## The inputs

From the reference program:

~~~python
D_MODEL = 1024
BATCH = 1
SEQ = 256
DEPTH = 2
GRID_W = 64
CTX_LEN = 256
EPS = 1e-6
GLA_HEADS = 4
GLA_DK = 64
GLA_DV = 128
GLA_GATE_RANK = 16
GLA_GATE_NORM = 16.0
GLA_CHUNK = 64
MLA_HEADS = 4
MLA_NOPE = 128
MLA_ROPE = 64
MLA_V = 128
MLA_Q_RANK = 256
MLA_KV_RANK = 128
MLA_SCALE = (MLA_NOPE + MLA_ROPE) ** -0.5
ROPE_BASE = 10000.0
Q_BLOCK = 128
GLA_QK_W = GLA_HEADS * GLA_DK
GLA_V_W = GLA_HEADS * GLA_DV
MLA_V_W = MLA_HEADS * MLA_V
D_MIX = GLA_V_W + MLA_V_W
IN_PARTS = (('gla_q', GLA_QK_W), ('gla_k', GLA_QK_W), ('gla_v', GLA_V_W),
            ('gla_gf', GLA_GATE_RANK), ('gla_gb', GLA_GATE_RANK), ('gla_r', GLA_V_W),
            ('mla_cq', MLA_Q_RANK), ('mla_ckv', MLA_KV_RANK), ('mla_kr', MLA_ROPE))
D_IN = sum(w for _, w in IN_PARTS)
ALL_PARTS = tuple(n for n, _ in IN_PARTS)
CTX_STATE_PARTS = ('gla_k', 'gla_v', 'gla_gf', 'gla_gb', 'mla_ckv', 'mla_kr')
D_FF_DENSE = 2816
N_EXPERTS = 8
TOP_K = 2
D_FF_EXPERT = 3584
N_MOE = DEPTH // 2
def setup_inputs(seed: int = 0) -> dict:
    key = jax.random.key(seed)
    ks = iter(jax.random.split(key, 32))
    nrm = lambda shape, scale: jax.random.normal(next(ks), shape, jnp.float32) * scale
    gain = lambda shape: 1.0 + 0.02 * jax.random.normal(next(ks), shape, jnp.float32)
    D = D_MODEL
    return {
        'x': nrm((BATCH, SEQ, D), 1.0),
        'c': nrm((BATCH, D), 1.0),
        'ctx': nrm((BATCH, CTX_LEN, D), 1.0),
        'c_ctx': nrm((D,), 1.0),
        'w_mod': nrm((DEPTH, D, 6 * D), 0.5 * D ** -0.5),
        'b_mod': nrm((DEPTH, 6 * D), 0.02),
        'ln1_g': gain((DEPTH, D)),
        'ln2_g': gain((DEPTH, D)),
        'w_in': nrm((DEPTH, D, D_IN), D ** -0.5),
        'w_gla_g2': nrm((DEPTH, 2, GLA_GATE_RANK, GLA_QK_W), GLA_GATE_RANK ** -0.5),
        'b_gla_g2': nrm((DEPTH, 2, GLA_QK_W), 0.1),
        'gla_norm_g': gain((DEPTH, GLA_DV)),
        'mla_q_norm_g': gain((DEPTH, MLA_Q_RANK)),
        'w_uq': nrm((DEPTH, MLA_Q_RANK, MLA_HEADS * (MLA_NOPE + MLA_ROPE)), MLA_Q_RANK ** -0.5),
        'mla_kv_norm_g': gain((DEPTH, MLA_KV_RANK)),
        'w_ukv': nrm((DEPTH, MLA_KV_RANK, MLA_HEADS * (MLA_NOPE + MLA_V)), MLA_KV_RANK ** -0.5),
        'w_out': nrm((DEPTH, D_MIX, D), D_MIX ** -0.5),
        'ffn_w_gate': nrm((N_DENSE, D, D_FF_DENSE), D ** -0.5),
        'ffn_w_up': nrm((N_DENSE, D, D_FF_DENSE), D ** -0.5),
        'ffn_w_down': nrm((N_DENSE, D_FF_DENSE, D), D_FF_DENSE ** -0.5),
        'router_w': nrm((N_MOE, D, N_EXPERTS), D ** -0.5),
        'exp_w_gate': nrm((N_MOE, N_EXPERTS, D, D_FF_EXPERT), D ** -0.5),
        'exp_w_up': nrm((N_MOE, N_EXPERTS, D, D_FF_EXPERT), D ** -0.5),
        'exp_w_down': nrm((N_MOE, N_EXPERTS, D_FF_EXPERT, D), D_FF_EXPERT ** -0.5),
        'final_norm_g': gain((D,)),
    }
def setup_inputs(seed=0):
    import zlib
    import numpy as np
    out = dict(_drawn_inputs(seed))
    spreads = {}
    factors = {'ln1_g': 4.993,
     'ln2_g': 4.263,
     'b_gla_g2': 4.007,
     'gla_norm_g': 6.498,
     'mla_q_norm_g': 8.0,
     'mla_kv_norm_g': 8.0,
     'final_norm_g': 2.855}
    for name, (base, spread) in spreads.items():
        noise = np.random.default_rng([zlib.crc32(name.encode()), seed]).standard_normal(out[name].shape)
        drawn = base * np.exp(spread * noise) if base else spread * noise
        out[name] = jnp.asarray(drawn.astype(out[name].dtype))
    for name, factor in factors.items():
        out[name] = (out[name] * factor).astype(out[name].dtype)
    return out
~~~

━━━━━━

• Work instruction: Identify and extract each line of the listing that contains "spreads".

• Task output:
    spreads = {}
    for name, (base, spread) in spreads.items():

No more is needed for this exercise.